- REQUIRED ACTION
Output exactly the first line of the listing and each line after it, through the line that contains "## What was changed"; add nothing else.

----

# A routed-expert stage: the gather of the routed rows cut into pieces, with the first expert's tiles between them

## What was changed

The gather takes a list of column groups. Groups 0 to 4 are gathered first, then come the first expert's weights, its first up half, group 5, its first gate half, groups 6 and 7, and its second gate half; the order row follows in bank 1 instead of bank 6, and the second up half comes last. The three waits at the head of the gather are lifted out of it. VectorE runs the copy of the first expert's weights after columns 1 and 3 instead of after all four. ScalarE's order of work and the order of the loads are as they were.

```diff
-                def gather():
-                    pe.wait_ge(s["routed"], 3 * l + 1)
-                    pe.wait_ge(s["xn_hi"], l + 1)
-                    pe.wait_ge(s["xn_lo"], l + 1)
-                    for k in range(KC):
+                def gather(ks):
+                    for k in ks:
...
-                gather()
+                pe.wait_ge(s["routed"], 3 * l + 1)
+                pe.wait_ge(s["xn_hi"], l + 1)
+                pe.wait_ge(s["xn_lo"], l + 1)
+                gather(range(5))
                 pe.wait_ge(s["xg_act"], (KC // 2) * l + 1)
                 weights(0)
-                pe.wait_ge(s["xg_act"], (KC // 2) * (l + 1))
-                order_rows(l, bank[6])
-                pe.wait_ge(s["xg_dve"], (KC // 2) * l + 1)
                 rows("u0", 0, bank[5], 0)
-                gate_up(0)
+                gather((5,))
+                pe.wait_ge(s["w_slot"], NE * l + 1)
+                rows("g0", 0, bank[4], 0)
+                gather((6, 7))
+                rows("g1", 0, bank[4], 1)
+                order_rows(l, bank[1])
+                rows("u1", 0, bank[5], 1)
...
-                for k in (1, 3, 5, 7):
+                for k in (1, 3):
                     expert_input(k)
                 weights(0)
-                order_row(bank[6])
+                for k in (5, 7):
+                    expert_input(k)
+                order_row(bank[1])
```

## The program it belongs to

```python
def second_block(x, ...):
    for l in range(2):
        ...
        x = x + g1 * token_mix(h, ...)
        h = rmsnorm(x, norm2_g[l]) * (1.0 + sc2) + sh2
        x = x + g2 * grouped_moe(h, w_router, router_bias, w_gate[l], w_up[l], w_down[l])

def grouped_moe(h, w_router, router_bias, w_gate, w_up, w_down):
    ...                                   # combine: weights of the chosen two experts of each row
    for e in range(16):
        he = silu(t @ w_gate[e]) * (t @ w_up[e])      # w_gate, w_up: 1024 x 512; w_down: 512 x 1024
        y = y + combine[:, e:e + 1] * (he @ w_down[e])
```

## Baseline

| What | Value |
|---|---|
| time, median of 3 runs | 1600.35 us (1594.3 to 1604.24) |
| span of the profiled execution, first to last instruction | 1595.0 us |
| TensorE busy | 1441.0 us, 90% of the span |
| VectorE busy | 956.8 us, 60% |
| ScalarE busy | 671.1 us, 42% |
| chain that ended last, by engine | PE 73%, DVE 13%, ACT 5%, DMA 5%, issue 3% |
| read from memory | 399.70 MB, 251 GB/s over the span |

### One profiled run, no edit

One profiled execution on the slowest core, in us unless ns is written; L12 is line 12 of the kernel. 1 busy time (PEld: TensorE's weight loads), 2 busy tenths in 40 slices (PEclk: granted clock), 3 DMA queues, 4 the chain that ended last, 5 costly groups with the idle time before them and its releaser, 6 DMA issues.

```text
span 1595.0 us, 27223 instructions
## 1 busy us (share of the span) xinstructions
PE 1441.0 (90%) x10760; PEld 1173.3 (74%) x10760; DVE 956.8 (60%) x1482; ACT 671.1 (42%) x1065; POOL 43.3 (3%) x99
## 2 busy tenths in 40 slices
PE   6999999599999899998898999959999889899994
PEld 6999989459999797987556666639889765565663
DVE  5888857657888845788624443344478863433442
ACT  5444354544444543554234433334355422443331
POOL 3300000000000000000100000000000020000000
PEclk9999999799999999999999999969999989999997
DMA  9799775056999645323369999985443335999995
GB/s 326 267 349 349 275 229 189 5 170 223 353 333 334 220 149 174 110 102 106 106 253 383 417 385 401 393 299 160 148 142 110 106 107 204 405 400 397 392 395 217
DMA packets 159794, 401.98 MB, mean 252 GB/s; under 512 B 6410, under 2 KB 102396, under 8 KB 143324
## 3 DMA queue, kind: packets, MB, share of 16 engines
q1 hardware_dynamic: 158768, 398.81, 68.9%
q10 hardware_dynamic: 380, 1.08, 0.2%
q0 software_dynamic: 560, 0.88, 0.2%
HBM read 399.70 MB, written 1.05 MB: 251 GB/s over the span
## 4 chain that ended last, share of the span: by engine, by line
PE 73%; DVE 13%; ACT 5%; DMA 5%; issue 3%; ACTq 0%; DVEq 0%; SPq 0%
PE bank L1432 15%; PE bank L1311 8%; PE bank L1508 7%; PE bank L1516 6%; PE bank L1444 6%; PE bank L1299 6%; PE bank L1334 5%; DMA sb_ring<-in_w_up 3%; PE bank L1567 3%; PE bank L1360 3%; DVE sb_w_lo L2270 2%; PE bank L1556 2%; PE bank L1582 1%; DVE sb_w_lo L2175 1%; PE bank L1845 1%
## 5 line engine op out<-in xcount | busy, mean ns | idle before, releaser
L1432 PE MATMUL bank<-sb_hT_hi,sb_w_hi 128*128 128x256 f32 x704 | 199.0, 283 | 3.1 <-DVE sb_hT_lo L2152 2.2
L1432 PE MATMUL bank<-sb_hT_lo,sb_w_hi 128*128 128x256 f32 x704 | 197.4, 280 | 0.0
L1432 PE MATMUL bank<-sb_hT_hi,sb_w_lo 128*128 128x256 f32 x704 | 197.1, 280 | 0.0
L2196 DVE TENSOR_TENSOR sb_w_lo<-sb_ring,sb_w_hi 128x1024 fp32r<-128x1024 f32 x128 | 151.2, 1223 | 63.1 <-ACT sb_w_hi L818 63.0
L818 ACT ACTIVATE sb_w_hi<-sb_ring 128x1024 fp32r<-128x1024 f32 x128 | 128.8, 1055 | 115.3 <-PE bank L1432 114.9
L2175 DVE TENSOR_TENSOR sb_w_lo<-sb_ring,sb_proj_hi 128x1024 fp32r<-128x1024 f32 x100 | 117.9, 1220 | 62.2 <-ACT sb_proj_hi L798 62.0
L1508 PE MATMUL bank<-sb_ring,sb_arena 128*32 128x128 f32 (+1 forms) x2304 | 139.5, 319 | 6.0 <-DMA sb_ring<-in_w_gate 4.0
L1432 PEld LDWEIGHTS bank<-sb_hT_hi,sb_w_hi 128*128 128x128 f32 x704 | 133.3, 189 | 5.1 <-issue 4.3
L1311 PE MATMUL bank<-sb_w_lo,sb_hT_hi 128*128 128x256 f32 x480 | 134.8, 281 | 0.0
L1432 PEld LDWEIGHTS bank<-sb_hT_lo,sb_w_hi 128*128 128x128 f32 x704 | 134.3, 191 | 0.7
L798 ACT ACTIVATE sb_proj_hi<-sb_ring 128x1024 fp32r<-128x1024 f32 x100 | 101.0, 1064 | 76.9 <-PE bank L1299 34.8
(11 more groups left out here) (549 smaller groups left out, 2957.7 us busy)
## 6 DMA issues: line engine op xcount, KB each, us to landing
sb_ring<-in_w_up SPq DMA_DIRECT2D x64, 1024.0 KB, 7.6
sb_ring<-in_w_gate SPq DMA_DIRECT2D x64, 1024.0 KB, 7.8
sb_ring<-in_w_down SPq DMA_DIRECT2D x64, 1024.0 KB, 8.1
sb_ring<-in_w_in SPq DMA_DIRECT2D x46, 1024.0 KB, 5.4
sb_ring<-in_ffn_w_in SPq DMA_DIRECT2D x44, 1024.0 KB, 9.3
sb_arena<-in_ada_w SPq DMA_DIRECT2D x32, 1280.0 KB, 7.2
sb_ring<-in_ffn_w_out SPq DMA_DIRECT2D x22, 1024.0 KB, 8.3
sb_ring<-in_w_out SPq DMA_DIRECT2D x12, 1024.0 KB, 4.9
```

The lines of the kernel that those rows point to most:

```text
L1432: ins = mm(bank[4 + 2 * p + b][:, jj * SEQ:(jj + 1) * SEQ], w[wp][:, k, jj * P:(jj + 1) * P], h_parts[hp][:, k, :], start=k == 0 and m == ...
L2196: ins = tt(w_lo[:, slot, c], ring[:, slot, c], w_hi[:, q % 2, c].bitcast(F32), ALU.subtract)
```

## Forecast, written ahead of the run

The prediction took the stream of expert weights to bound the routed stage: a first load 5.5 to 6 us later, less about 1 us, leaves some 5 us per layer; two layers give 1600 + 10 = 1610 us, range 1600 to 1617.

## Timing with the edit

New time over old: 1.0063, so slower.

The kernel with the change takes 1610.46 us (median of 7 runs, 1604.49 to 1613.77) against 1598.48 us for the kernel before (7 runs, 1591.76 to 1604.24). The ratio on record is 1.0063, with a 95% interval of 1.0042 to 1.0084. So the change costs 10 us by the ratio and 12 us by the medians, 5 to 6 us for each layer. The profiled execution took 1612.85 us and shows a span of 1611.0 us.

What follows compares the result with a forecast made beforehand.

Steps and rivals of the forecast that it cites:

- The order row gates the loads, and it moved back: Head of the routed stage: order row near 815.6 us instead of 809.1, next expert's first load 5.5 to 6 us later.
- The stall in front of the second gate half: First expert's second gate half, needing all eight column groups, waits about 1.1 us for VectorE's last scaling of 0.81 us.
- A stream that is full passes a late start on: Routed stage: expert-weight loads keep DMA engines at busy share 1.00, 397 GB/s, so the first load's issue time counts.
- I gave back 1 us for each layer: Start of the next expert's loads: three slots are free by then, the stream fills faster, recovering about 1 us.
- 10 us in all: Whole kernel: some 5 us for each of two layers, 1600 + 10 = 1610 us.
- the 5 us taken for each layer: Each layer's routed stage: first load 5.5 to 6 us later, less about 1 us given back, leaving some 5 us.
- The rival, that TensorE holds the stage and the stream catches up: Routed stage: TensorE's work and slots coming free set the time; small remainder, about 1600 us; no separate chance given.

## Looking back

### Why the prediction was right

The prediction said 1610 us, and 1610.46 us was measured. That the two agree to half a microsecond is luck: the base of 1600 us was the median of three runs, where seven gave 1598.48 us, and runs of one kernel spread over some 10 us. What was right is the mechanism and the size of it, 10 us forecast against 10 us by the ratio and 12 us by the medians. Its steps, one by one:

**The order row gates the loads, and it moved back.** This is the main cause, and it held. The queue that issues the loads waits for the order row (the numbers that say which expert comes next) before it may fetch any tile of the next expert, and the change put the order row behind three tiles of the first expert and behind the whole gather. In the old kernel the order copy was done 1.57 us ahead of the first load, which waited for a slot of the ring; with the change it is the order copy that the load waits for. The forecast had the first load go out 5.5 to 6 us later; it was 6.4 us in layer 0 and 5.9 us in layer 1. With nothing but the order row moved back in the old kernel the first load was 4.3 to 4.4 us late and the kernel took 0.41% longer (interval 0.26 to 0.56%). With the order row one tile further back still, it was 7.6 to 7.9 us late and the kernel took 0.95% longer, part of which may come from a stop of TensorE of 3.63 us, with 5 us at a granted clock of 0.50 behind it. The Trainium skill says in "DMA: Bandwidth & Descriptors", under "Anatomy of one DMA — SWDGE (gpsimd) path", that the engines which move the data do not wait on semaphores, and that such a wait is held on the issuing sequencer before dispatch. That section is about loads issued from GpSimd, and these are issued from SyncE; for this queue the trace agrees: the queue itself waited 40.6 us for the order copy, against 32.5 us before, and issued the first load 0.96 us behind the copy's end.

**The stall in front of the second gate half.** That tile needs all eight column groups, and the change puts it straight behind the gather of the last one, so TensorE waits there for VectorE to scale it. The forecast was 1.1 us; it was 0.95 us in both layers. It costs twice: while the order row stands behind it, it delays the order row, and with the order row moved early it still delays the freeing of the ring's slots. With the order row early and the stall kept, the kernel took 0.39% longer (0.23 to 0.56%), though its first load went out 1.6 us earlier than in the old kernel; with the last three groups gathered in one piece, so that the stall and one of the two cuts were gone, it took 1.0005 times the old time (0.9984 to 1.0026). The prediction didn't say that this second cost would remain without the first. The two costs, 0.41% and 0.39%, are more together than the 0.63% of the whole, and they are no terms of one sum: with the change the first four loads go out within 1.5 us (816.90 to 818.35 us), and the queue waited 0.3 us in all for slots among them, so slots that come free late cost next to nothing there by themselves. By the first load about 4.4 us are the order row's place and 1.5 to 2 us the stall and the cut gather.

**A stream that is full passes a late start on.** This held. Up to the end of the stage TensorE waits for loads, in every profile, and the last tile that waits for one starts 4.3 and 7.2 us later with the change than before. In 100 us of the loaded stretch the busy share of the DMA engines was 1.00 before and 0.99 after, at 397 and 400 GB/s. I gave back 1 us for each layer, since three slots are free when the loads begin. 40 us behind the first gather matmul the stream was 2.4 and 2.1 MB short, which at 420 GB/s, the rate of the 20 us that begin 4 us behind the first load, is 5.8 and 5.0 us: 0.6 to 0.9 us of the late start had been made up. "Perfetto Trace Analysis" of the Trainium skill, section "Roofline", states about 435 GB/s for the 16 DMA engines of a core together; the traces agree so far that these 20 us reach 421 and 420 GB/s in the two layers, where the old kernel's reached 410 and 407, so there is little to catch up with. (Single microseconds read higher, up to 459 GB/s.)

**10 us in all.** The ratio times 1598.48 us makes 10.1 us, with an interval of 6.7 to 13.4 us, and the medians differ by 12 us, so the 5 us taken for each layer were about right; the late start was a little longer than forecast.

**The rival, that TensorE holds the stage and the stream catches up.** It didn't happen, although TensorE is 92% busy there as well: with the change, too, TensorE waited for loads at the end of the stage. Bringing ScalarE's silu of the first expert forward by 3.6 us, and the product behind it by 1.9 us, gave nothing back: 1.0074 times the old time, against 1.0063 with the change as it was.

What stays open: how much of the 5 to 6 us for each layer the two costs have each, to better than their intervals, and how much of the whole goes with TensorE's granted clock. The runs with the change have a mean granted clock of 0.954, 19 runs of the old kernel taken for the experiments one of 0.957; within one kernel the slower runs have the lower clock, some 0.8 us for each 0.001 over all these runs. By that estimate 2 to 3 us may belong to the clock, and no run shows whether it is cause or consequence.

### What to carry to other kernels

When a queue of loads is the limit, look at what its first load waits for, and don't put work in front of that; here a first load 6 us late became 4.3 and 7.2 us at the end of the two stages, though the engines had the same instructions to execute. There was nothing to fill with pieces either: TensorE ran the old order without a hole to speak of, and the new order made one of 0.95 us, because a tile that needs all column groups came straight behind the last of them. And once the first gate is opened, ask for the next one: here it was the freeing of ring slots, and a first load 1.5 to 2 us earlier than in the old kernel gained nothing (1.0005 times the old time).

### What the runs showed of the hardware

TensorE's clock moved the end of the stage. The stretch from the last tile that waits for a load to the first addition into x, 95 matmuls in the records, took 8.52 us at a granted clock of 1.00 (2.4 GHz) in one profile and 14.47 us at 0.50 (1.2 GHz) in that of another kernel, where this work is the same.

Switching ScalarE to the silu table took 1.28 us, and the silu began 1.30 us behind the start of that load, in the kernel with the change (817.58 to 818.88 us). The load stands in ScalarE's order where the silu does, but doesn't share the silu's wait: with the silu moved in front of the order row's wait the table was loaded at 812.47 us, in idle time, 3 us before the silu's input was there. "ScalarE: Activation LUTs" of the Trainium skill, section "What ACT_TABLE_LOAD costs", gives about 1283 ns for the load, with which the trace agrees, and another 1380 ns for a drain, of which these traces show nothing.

----

- EXERCISE RESPONSE
# A routed-expert stage: the gather of the routed rows cut into pieces, with the first expert's tiles between them

## What was changed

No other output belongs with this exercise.